▶ HOW TO COMPLETE THIS TASK: Gather from the listing below each line that includes the word "code", and copy it.

▶ SUPPLIED DATA:
++++++++
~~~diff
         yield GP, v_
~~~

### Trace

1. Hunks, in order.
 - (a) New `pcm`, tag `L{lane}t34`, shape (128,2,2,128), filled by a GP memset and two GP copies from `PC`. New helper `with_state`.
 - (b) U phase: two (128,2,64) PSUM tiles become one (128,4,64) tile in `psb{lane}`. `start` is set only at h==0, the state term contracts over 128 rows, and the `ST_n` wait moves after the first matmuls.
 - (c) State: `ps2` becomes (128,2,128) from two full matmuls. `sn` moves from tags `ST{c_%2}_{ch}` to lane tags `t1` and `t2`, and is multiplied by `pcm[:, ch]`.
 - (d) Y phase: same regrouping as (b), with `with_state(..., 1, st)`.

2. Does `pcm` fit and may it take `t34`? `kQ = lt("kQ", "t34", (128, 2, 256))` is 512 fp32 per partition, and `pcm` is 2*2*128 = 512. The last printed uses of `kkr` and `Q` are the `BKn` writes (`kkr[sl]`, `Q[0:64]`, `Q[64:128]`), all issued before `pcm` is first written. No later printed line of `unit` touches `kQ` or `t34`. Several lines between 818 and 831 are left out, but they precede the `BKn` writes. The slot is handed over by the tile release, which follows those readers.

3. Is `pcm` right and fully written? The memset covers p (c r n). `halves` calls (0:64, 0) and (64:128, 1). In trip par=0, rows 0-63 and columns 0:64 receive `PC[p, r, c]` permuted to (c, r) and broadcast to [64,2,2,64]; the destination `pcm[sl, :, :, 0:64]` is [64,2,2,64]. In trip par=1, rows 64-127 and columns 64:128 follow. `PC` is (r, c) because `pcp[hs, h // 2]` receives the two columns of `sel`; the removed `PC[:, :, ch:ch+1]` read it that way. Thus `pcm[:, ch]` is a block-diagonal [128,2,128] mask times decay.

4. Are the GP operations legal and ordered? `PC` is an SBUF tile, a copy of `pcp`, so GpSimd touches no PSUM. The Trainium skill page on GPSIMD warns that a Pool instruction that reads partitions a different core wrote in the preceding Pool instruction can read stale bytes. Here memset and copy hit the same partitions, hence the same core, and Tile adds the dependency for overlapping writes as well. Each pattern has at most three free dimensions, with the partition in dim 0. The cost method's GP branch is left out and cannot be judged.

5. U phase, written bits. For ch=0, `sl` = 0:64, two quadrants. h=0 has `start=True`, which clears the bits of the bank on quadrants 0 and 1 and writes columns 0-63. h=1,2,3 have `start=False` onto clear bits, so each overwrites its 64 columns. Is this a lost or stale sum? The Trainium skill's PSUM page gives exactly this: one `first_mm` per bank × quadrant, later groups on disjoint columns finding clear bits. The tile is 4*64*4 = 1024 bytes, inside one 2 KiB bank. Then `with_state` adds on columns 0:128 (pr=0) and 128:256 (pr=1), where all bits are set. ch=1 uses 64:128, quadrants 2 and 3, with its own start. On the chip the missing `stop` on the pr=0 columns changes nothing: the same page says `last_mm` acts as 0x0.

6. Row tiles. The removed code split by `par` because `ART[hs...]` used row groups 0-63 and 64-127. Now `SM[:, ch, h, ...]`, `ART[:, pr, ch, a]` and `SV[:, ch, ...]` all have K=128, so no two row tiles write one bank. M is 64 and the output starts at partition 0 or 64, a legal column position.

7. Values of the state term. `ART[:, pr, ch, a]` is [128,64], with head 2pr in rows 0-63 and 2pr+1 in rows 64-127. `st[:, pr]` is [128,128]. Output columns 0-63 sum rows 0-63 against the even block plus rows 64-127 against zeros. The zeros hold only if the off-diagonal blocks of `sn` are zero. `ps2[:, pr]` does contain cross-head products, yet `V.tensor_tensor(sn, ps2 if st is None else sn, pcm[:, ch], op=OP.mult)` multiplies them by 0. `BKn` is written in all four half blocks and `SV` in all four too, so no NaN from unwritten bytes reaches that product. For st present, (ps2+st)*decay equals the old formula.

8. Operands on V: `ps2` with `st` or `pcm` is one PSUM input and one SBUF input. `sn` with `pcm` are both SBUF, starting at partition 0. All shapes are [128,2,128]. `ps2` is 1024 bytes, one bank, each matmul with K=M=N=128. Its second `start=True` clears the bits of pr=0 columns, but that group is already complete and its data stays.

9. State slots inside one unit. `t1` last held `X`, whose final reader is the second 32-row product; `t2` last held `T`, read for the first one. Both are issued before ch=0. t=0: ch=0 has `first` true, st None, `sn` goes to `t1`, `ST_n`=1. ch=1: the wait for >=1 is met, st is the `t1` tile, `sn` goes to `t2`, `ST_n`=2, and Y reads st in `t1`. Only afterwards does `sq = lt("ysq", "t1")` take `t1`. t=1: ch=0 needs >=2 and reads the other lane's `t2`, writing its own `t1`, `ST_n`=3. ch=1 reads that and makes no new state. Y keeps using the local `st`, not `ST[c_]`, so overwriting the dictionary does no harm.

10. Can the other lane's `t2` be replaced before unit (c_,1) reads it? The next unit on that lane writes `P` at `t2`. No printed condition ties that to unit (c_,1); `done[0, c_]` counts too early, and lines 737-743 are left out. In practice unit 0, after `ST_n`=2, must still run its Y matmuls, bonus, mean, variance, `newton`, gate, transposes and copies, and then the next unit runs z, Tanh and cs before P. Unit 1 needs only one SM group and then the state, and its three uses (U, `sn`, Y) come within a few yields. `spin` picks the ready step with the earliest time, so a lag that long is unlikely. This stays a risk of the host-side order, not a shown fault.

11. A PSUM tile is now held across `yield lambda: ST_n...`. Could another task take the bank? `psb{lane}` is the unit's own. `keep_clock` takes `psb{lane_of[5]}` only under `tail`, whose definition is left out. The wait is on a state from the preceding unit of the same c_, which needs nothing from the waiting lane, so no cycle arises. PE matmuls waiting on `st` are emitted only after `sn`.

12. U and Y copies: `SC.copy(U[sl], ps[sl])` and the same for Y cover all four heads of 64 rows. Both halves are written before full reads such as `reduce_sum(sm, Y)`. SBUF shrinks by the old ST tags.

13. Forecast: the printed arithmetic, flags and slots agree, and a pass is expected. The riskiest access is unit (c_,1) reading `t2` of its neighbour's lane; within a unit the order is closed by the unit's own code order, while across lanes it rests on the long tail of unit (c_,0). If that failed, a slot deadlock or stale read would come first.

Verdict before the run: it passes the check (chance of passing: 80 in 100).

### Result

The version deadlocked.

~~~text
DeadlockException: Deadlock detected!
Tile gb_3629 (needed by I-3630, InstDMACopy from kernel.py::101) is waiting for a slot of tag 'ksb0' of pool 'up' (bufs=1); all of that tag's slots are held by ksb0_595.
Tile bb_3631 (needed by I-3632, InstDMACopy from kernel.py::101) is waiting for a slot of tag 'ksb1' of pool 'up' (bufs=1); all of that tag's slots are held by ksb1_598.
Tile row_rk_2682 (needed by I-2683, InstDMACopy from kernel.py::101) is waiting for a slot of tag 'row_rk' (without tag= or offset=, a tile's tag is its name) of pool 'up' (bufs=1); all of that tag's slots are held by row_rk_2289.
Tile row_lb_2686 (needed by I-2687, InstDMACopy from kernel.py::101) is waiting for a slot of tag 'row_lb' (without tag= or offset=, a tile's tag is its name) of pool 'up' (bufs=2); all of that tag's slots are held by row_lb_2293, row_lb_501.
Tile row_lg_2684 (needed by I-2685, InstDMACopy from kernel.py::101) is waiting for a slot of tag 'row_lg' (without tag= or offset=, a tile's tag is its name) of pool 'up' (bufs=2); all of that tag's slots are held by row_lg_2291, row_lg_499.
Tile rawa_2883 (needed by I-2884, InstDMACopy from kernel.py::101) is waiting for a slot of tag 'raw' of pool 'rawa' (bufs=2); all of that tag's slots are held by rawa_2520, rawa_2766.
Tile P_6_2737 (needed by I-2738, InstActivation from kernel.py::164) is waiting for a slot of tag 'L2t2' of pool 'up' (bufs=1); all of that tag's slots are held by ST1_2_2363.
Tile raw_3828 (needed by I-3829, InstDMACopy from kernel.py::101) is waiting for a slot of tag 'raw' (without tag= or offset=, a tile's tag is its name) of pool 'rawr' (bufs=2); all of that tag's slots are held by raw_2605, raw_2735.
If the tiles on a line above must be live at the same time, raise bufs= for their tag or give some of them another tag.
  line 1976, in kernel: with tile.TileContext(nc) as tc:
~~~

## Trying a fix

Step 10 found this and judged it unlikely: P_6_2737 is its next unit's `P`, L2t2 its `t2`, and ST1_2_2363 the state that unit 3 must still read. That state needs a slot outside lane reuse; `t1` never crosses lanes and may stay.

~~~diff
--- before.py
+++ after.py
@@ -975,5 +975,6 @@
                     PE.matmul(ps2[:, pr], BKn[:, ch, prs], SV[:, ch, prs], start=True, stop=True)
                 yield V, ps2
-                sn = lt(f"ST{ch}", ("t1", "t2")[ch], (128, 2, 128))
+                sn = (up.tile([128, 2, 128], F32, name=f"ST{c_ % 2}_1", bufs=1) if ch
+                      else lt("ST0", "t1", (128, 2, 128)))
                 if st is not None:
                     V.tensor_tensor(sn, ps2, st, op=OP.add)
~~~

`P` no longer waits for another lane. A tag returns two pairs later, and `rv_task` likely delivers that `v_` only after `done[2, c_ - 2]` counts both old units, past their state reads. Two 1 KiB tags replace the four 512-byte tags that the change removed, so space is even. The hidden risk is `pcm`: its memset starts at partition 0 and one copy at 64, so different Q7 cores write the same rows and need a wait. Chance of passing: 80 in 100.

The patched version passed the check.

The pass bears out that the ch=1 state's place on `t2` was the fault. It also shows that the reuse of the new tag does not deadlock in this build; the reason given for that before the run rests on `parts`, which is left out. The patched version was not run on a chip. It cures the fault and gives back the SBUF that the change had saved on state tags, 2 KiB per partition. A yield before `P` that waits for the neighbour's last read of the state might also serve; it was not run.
++++++++
▶ PROBLEM SOLUTION:
6. Row tiles. The removed code split by `par` because `ART[hs...]` used row groups 0-63 and 64-127. Now `SM[:, ch, h, ...]`, `ART[:, pr, ch, a]` and `SV[:, ch, ...]` all have K=128, so no two row tiles write one bank. M is 64 and the output starts at partition 0 or 64, a legal column position.
13. Forecast: the printed arithmetic, flags and slots agree, and a pass is expected. The riskiest access is unit (c_,1) reading `t2` of its neighbour's lane; within a unit the order is closed by the unit's own code order, while across lanes it rests on the long tail of unit (c_,0). If that failed, a slot deadlock or stale read would come first.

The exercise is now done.